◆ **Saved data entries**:
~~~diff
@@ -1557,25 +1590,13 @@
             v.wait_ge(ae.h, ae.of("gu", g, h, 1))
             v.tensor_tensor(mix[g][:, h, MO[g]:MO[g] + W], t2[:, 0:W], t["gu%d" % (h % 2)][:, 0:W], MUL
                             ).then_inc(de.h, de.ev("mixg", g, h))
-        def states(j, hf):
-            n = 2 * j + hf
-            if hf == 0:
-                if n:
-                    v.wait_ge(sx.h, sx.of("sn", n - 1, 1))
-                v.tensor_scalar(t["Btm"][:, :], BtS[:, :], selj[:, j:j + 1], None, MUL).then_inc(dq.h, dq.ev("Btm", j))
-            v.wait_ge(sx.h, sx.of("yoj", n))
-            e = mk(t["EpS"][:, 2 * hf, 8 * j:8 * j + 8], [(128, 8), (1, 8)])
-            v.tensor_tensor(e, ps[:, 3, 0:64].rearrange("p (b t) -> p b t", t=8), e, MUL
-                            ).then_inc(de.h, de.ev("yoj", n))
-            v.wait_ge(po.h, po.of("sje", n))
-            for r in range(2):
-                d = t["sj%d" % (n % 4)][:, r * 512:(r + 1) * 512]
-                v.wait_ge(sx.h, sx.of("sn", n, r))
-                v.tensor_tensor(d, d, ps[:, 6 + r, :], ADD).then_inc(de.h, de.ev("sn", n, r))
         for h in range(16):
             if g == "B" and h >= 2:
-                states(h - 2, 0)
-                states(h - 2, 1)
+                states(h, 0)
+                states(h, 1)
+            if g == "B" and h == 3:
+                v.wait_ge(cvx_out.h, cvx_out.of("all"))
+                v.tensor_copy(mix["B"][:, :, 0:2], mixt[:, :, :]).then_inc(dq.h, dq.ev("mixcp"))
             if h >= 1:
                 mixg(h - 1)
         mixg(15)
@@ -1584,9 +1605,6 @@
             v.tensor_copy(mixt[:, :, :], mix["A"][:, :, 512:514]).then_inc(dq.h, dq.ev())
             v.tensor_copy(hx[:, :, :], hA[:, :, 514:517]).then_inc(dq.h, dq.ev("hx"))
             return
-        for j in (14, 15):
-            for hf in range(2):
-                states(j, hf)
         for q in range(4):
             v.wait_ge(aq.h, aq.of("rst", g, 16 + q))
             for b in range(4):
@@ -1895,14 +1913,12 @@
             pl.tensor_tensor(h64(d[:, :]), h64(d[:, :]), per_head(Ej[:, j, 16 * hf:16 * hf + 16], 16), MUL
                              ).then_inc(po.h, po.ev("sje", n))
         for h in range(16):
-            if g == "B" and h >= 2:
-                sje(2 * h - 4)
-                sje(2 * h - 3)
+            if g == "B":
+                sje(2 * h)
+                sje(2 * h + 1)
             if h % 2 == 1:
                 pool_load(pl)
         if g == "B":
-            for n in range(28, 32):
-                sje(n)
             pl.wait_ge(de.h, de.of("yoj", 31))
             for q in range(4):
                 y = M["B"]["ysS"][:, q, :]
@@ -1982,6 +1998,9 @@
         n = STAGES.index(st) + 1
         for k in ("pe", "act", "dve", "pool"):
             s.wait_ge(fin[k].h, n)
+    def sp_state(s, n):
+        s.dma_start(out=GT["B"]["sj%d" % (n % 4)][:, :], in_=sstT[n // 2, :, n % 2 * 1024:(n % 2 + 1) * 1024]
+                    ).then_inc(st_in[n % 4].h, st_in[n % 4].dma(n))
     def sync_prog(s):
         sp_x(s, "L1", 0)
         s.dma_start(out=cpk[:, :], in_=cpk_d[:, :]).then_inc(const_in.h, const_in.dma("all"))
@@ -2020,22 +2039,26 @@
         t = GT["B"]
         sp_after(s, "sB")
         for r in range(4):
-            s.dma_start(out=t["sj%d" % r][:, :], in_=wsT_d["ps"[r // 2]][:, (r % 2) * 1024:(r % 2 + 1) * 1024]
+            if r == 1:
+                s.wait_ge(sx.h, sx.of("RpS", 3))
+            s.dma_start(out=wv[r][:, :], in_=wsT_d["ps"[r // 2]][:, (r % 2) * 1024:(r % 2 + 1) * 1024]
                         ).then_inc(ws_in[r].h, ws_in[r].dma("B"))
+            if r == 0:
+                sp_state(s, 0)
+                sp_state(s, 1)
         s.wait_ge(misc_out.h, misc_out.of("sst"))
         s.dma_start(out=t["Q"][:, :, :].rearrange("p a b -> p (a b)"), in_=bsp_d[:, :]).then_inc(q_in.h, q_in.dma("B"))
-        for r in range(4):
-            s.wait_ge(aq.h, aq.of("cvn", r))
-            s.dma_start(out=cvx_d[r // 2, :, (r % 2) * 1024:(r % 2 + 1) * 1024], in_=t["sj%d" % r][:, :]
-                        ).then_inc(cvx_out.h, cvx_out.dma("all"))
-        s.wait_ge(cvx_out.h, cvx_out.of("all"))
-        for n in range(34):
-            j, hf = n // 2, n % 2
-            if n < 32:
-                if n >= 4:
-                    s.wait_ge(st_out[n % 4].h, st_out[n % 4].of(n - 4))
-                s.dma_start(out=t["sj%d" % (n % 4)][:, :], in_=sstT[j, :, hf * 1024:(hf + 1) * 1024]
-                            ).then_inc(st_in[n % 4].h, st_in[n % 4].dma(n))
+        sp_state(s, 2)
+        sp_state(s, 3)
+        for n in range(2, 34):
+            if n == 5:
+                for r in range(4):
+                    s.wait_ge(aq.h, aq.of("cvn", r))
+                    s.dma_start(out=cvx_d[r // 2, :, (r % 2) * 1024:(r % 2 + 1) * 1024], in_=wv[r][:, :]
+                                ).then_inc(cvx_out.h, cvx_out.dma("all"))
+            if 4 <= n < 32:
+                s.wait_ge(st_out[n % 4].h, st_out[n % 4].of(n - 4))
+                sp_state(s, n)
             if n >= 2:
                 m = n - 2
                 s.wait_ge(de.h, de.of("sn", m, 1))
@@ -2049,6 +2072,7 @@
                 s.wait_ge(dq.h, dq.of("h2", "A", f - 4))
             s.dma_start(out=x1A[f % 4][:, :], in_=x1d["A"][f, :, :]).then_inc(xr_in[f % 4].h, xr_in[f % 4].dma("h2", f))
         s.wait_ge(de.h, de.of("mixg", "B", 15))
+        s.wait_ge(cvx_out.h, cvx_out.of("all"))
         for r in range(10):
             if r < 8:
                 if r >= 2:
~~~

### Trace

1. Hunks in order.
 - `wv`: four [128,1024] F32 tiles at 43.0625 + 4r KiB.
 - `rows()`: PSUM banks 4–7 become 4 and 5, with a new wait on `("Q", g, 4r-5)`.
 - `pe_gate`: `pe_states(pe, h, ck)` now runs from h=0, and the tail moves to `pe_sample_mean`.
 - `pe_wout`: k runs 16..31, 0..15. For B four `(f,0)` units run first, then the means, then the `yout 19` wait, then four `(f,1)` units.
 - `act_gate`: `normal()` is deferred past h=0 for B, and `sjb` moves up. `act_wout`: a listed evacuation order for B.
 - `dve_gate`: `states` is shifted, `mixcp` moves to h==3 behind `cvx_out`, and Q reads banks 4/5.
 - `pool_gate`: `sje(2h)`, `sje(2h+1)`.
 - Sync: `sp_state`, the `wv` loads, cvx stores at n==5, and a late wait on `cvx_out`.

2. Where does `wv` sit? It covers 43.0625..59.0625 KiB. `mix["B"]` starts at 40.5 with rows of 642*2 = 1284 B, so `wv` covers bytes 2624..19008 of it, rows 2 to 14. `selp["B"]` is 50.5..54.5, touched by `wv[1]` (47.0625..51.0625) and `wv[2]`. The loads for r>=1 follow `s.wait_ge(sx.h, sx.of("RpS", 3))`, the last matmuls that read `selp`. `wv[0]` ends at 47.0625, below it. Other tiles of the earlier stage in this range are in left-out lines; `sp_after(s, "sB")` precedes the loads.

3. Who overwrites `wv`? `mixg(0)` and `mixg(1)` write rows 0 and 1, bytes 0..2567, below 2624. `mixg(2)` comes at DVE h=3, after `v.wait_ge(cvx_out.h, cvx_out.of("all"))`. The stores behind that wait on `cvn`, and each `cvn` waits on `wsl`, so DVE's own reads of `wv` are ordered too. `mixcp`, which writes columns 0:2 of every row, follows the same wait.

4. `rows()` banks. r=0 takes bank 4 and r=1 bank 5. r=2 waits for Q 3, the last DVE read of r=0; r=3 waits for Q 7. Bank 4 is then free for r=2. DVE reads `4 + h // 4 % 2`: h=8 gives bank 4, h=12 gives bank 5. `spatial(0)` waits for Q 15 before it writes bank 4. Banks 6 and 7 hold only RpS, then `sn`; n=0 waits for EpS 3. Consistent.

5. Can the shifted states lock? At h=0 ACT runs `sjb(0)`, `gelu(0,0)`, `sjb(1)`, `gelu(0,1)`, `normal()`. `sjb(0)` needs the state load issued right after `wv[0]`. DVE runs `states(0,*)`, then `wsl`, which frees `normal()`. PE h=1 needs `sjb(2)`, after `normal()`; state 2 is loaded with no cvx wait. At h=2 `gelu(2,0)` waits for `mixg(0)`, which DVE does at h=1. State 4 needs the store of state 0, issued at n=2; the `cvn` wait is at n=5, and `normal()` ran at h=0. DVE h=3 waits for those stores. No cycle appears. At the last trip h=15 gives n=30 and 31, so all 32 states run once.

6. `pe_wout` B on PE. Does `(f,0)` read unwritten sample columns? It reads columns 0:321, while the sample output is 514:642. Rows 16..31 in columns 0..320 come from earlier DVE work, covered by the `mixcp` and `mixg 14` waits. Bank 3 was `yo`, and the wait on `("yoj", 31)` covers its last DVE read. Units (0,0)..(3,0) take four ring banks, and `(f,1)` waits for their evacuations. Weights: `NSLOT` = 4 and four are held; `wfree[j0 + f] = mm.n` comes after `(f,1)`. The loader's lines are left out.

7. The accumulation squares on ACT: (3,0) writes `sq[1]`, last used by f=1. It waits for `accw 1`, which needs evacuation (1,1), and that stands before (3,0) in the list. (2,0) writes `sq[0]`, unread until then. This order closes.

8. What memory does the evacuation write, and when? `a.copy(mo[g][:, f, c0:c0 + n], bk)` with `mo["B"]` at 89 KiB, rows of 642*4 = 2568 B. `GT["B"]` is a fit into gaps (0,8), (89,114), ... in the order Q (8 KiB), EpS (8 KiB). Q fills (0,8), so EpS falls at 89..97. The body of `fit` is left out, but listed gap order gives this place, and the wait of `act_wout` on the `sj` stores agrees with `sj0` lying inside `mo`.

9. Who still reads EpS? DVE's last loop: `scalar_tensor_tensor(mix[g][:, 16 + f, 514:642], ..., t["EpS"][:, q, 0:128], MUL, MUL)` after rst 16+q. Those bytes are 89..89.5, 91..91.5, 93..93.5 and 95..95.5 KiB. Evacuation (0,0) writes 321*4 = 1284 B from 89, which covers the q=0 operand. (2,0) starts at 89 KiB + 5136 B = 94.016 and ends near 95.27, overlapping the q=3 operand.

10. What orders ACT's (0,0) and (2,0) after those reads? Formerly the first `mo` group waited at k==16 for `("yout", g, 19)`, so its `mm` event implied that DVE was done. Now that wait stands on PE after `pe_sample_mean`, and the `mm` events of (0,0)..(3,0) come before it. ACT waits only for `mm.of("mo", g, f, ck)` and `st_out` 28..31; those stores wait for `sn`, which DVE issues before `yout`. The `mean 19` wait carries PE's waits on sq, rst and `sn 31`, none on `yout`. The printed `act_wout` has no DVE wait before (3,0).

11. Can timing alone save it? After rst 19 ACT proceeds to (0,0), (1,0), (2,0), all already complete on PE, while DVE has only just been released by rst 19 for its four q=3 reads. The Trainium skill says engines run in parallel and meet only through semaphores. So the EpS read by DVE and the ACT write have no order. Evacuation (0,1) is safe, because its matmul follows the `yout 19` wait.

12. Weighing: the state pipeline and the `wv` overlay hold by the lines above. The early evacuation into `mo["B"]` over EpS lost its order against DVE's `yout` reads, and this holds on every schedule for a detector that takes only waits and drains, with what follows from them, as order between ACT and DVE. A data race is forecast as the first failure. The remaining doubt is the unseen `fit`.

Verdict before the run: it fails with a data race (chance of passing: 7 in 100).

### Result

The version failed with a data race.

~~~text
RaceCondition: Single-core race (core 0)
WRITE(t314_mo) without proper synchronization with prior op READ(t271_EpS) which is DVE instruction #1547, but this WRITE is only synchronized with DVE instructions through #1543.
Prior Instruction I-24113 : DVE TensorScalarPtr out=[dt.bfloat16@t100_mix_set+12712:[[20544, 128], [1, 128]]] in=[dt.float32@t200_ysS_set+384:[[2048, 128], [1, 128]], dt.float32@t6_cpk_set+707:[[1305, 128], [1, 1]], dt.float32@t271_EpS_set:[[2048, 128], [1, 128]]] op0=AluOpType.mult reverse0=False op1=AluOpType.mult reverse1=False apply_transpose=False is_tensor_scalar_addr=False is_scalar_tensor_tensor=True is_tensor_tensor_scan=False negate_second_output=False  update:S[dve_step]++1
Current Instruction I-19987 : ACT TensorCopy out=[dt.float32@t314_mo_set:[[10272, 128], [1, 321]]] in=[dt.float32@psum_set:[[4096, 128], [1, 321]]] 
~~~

◆ **Work to be completed**: Only the lines above starting at the one containing "order for B." and ending at the one containing "loads, cvx stores", both included, are to be returned, exactly as they read.

◆ **Output below**:
 - `act_gate`: `normal()` is deferred past h=0 for B, and `sjb` moves up. `act_wout`: a listed evacuation order for B.
 - `dve_gate`: `states` is shifted, `mixcp` moves to h==3 behind `cvx_out`, and Q reads banks 4/5.
 - `pool_gate`: `sje(2h)`, `sje(2h+1)`.
 - Sync: `sp_state`, the `wv` loads, cvx stores at n==5, and a late wait on `cvx_out`.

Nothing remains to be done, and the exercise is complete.